* [What you need to do]: In the entries below, find the line with "the fourth slot." and the line with "- bank 6 (turn_query 1): xl_ready.". Return those two lines and all lines between them, exactly.

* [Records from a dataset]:
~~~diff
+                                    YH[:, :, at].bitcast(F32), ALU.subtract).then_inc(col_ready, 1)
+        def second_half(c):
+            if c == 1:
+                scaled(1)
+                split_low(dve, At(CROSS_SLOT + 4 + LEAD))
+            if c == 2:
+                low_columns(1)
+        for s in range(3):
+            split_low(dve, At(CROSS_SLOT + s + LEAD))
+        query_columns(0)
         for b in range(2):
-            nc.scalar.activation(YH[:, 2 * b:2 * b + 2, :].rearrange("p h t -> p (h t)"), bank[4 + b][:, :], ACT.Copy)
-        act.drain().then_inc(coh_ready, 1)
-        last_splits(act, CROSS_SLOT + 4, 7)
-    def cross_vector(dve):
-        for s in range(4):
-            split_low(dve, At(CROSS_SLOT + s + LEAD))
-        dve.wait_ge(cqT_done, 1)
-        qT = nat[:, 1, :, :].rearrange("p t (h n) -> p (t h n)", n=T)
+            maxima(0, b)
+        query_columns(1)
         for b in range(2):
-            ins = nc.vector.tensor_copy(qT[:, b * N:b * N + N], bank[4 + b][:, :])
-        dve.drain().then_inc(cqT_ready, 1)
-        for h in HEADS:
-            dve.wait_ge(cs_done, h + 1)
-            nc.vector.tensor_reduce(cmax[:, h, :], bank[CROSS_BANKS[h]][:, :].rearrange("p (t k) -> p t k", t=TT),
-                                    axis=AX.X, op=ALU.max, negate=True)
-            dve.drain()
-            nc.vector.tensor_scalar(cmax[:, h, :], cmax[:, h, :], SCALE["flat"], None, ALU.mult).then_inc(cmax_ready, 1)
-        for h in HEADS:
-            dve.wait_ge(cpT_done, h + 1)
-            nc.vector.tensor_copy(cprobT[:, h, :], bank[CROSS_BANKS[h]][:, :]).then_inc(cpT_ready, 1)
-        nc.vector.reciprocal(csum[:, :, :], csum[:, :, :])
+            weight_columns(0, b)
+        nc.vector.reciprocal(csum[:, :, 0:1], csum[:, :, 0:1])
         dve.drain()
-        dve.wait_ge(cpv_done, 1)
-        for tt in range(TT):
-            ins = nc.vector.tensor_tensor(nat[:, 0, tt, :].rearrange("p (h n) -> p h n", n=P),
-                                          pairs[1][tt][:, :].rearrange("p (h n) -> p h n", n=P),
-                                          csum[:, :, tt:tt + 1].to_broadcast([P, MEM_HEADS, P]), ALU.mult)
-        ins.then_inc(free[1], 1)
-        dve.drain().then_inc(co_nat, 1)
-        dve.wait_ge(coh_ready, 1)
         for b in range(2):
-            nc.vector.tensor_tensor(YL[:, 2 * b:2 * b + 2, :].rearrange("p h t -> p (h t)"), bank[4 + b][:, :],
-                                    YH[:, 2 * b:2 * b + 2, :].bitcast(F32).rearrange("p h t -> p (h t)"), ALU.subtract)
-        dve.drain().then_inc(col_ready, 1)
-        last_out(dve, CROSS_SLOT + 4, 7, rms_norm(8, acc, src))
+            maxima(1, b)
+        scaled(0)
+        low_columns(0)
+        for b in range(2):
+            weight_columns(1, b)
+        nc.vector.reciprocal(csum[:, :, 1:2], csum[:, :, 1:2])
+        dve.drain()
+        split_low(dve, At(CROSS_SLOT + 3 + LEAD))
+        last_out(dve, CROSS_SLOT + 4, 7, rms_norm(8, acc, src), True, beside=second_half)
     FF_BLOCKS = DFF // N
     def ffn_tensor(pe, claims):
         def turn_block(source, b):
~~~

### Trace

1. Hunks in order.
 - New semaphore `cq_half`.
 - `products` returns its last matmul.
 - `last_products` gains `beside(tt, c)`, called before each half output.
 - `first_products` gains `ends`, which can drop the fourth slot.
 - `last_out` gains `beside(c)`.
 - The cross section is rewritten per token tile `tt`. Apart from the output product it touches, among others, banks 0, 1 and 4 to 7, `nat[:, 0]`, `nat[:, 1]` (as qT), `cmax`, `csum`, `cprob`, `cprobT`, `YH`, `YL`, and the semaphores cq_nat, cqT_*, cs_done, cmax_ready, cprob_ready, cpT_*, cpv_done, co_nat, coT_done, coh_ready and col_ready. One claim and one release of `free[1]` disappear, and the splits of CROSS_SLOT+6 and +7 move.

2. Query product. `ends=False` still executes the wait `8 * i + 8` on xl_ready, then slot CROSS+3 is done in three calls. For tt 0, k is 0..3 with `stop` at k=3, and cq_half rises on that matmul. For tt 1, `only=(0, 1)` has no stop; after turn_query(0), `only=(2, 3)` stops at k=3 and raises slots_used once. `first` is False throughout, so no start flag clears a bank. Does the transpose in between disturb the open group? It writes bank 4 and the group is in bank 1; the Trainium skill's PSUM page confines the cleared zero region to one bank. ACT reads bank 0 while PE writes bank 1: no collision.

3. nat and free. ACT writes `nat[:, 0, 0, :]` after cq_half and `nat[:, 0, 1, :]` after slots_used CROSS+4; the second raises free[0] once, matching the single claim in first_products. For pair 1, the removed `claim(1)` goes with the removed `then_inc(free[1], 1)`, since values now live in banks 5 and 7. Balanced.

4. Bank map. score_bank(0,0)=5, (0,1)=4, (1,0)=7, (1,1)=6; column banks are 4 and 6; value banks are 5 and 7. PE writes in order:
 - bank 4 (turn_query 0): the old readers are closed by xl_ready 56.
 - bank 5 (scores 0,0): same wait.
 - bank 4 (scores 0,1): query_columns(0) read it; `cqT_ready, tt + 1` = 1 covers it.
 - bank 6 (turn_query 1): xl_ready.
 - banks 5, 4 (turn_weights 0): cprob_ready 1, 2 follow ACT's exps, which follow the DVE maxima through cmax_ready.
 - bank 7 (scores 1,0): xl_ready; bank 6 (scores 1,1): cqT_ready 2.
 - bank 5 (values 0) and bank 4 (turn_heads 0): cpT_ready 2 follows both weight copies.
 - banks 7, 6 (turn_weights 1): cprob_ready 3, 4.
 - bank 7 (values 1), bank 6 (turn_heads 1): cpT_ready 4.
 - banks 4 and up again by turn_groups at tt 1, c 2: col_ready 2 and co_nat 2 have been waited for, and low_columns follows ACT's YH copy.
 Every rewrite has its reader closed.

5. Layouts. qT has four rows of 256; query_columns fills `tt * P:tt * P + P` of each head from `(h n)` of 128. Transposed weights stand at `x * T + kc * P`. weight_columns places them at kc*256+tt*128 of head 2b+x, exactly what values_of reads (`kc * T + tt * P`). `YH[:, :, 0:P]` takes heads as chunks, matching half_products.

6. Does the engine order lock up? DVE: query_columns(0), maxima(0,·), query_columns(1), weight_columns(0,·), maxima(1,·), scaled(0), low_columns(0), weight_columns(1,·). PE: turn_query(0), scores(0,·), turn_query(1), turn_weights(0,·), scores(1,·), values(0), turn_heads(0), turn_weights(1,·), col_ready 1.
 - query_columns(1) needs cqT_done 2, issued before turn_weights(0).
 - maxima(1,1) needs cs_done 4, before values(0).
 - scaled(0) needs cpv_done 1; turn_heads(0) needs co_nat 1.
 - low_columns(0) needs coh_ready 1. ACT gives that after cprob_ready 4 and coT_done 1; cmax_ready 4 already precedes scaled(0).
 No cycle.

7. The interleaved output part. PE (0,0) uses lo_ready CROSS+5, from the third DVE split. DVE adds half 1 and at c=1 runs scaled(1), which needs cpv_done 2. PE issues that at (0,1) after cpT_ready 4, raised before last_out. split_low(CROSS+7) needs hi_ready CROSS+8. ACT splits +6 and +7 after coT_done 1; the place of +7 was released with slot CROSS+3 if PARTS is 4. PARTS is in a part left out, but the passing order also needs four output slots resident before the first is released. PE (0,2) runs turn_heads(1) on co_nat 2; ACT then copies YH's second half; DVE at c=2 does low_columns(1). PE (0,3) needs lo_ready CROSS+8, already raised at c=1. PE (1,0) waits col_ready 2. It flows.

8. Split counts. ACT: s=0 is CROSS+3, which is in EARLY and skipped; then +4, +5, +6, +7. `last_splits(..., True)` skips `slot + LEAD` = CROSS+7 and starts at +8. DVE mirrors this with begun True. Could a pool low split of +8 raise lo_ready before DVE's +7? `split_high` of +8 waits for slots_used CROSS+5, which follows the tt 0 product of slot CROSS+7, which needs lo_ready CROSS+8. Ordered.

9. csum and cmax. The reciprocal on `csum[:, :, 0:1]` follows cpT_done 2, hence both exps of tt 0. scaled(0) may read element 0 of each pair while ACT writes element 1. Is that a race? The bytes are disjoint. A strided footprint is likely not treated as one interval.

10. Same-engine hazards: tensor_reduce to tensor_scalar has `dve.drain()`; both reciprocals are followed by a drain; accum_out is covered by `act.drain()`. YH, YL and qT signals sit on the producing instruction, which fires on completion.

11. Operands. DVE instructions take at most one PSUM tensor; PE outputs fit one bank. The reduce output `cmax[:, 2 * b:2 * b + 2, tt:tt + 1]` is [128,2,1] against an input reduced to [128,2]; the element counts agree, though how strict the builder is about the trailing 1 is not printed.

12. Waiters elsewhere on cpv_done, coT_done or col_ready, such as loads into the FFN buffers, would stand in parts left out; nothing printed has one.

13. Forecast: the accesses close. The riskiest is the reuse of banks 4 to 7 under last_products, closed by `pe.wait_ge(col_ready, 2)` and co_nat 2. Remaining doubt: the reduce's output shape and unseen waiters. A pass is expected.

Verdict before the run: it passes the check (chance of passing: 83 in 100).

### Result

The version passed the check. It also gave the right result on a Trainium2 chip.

==

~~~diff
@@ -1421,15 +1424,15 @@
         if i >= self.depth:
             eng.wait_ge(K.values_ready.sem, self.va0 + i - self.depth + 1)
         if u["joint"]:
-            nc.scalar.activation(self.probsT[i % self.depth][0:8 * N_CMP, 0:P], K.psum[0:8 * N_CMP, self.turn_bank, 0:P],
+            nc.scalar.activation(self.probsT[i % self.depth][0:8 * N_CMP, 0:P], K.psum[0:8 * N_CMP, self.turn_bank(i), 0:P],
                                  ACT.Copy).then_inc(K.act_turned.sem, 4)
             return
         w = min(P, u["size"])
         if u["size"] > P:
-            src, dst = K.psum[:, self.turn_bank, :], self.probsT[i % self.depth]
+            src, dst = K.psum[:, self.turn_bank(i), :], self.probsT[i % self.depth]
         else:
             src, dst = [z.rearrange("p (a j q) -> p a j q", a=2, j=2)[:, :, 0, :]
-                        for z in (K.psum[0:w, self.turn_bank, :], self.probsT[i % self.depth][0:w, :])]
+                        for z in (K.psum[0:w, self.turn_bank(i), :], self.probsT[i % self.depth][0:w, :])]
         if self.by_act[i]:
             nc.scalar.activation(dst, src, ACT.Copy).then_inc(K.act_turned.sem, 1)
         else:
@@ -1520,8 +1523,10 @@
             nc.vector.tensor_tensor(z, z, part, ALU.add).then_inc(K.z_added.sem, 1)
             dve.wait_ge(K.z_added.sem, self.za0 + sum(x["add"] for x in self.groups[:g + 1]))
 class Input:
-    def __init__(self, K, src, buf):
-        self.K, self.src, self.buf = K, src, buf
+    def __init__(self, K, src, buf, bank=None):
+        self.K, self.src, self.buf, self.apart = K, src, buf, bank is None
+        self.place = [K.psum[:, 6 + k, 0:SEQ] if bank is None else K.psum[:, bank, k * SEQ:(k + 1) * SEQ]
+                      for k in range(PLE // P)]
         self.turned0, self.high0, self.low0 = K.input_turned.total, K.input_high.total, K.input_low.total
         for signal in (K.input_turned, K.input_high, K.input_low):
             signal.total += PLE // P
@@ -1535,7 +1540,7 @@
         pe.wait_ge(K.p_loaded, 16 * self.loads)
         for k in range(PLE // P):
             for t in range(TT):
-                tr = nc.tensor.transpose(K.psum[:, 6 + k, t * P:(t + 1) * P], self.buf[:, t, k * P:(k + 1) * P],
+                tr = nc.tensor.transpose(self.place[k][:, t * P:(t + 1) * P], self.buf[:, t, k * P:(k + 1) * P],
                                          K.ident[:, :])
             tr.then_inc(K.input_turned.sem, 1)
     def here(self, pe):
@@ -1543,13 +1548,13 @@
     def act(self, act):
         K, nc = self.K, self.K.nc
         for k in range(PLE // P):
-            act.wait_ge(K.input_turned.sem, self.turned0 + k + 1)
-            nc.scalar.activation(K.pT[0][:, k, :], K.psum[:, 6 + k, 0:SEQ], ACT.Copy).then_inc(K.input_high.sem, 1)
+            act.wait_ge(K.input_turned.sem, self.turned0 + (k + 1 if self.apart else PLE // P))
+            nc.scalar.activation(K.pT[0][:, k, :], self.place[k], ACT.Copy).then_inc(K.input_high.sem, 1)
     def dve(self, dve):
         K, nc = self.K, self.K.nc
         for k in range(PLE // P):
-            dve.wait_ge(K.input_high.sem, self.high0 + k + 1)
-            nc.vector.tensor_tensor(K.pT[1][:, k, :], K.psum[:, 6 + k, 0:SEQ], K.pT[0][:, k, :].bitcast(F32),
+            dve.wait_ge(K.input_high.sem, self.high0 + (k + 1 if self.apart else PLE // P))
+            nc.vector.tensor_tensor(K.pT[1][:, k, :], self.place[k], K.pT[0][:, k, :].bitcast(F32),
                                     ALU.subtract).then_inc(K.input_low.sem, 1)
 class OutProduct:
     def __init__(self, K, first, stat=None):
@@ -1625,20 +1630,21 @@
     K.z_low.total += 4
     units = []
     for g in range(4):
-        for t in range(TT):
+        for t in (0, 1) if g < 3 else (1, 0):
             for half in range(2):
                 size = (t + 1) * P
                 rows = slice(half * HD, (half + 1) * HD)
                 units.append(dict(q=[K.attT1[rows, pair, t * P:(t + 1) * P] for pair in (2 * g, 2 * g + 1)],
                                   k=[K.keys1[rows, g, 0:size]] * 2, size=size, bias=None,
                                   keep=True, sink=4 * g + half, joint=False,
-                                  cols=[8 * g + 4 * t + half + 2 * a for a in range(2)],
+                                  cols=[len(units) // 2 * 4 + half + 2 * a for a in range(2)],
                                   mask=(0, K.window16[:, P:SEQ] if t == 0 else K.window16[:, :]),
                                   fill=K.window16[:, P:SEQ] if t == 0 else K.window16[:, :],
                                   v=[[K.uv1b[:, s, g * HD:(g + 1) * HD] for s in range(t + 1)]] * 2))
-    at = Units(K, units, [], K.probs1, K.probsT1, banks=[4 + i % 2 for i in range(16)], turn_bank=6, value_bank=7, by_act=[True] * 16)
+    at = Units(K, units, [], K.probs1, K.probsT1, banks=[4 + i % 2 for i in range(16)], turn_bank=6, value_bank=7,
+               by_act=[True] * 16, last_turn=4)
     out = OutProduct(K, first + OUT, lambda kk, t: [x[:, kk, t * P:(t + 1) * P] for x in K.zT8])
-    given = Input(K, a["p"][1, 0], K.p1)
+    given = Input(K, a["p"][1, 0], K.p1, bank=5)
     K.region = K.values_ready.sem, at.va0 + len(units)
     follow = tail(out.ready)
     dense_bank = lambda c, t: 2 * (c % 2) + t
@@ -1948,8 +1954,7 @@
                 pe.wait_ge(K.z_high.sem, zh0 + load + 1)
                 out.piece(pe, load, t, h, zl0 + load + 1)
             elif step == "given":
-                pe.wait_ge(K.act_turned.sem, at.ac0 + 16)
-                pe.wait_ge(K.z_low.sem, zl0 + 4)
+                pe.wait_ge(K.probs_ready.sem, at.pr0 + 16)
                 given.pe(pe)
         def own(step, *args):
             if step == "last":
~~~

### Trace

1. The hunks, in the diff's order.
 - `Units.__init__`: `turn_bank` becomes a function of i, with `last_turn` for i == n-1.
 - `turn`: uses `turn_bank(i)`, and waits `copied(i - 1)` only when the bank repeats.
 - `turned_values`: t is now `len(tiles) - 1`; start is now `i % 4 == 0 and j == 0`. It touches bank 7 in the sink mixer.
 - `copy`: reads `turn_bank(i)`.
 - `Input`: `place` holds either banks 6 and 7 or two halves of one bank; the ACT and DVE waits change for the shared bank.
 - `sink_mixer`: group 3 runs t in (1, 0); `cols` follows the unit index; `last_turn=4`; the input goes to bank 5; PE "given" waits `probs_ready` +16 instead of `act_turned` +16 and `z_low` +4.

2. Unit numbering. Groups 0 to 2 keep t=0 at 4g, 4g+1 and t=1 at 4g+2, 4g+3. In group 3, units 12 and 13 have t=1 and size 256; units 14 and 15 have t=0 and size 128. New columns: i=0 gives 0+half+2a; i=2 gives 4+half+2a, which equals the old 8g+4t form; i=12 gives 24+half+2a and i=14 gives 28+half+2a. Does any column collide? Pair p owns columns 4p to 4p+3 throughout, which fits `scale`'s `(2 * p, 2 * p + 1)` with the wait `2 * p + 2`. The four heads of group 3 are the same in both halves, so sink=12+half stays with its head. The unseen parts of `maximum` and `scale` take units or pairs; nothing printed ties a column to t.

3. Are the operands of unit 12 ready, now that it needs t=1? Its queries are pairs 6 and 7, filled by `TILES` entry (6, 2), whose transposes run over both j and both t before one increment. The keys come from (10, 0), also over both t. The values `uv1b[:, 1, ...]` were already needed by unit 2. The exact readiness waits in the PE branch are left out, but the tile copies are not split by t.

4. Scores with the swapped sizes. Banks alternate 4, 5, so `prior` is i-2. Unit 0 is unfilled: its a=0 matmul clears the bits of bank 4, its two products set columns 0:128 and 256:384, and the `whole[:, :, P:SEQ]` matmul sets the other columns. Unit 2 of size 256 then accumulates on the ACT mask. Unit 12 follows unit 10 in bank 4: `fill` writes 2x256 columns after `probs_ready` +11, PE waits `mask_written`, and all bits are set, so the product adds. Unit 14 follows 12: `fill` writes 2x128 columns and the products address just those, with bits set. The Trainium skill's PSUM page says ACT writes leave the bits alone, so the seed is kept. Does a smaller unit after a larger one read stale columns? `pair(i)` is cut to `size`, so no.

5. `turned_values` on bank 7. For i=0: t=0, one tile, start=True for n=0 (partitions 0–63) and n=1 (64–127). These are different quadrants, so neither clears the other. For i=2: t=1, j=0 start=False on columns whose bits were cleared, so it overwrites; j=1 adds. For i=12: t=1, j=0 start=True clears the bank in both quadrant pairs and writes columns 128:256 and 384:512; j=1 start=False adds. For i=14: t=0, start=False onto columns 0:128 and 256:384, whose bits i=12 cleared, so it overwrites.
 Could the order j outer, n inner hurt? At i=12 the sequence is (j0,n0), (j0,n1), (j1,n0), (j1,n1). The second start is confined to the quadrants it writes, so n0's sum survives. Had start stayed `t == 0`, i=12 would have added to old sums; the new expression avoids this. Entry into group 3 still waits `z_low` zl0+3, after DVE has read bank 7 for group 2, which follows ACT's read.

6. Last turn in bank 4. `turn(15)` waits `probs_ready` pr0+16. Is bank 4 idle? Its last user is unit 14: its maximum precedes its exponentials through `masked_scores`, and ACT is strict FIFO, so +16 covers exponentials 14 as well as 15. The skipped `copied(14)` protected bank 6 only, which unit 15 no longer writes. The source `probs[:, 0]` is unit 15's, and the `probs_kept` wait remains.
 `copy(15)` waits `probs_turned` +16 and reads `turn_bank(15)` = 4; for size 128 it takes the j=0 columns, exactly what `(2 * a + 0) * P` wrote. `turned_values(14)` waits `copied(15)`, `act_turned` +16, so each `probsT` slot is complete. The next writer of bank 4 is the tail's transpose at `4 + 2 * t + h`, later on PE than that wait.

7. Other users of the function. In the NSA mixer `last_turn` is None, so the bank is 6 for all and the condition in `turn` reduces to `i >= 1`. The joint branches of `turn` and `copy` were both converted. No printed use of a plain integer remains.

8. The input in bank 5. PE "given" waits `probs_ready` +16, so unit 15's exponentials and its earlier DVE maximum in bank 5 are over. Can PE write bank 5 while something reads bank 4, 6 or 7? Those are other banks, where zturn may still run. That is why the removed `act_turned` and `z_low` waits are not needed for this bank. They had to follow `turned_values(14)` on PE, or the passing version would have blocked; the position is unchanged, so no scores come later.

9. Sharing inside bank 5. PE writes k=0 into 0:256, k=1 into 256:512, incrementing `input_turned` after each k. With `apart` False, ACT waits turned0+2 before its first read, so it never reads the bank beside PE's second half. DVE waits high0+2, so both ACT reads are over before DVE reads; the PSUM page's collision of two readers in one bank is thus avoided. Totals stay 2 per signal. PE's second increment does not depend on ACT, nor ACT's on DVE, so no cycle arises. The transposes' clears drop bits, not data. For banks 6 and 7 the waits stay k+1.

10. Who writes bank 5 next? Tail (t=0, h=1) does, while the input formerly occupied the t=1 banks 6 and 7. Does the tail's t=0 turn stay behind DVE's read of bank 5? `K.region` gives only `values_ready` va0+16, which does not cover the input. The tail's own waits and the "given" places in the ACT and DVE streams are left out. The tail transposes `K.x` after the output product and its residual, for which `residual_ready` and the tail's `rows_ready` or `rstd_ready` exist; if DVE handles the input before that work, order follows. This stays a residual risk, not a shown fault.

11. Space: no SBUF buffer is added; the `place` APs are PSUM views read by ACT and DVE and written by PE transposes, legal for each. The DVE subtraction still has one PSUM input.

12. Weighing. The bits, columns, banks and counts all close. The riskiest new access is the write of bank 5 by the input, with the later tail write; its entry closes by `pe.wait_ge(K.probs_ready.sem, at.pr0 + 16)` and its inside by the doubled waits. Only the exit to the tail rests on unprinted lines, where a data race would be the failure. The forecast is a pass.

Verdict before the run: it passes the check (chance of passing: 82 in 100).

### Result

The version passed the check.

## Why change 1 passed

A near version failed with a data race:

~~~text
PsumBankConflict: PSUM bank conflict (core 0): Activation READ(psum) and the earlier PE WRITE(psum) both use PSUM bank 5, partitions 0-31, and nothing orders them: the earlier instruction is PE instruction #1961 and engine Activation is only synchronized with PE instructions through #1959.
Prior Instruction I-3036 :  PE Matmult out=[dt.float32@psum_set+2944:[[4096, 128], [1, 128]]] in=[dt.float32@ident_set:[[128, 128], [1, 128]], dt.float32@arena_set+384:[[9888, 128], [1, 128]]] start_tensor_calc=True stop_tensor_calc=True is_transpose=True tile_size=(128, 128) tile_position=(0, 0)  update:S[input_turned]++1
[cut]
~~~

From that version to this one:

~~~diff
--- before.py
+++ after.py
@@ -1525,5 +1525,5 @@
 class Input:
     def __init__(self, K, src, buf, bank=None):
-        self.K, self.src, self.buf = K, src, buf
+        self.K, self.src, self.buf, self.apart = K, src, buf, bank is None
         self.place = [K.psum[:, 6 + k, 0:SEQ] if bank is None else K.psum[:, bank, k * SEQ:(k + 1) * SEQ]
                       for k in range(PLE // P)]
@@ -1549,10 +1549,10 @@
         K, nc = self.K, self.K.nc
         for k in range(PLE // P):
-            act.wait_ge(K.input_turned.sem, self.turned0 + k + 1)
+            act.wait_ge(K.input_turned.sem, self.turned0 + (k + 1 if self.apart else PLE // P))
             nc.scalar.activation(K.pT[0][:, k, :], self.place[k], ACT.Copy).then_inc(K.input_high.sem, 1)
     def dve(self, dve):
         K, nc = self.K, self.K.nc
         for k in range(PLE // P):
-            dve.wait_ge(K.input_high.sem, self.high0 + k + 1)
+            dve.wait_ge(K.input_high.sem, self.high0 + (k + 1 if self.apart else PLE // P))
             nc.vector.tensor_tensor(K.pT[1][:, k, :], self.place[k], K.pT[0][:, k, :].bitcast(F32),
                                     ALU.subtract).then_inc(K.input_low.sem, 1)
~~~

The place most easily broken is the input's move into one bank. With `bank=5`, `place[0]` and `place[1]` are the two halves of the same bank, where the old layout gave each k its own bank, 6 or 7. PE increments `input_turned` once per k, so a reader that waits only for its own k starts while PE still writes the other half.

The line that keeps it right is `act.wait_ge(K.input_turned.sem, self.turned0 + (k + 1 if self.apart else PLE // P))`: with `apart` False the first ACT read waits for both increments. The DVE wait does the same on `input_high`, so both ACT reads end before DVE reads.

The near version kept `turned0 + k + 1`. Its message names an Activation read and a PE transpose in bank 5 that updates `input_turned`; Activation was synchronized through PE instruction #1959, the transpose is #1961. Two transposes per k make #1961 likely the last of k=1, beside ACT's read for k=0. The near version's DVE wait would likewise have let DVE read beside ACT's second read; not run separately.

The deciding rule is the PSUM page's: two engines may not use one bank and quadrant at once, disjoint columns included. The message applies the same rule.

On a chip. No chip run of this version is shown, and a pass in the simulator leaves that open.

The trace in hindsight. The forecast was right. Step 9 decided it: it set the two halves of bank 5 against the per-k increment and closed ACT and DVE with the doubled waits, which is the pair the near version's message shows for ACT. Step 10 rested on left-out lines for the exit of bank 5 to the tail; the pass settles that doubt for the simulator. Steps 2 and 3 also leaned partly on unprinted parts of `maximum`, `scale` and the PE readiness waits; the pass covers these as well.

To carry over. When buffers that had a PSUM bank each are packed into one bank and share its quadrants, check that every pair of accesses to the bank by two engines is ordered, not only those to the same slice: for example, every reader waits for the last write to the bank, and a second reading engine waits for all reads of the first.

--

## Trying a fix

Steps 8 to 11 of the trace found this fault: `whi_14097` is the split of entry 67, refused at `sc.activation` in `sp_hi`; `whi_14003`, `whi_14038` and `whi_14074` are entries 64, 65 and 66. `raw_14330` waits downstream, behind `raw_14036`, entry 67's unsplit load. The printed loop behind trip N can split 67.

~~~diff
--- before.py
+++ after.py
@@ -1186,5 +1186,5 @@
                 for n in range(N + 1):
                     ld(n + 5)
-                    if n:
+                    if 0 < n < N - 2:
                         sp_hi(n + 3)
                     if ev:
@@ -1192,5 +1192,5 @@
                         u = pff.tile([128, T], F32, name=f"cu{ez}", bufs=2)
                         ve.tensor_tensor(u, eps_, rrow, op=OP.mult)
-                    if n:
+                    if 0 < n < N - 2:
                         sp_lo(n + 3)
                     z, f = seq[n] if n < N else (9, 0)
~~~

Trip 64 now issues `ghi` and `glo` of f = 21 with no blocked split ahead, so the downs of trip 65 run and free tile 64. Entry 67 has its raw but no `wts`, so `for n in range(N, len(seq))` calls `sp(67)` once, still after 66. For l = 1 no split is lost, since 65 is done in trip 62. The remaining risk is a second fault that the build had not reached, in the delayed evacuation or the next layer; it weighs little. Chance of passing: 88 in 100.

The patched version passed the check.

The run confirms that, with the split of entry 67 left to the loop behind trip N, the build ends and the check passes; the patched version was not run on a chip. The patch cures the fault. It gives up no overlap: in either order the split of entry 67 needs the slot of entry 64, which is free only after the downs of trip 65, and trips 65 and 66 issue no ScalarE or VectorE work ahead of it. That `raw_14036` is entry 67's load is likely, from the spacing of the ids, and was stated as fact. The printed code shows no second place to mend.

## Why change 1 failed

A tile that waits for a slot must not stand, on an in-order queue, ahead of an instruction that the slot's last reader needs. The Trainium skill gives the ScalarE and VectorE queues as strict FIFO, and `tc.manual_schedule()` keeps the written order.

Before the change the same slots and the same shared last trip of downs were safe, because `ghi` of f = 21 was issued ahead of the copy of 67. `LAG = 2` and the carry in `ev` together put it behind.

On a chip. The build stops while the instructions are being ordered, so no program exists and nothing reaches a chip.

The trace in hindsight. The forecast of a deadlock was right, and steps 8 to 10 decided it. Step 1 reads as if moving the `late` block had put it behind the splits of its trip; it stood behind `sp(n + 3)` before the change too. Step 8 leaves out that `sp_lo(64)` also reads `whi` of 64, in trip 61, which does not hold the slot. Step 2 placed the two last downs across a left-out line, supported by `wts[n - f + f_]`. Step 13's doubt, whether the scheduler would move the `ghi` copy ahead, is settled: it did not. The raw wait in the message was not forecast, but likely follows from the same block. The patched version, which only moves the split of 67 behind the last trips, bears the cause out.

* [Exercise response]:
 - `first_products` gains `ends`, which can drop the fourth slot.
 - `last_out` gains `beside(c)`.
 - The cross section is rewritten per token tile `tt`. Apart from the output product it touches, among others, banks 0, 1 and 4 to 7, `nat[:, 0]`, `nat[:, 1]` (as qT), `cmax`, `csum`, `cprob`, `cprobT`, `YH`, `YL`, and the semaphores cq_nat, cqT_*, cs_done, cmax_ready, cprob_ready, cpT_*, cpv_done, co_nat, coT_done, coh_ready and col_ready. One claim and one release of `free[1]` disappear, and the splits of CROSS_SLOT+6 and +7 move.

2. Query product. `ends=False` still executes the wait `8 * i + 8` on xl_ready, then slot CROSS+3 is done in three calls. For tt 0, k is 0..3 with `stop` at k=3, and cq_half rises on that matmul. For tt 1, `only=(0, 1)` has no stop; after turn_query(0), `only=(2, 3)` stops at k=3 and raises slots_used once. `first` is False throughout, so no start flag clears a bank. Does the transpose in between disturb the open group? It writes bank 4 and the group is in bank 1; the Trainium skill's PSUM page confines the cleared zero region to one bank. ACT reads bank 0 while PE writes bank 1: no collision.

3. nat and free. ACT writes `nat[:, 0, 0, :]` after cq_half and `nat[:, 0, 1, :]` after slots_used CROSS+4; the second raises free[0] once, matching the single claim in first_products. For pair 1, the removed `claim(1)` goes with the removed `then_inc(free[1], 1)`, since values now live in banks 5 and 7. Balanced.

4. Bank map. score_bank(0,0)=5, (0,1)=4, (1,0)=7, (1,1)=6; column banks are 4 and 6; value banks are 5 and 7. PE writes in order:
 - bank 4 (turn_query 0): the old readers are closed by xl_ready 56.
 - bank 5 (scores 0,0): same wait.
 - bank 4 (scores 0,1): query_columns(0) read it; `cqT_ready, tt + 1` = 1 covers it.
 - bank 6 (turn_query 1): xl_ready.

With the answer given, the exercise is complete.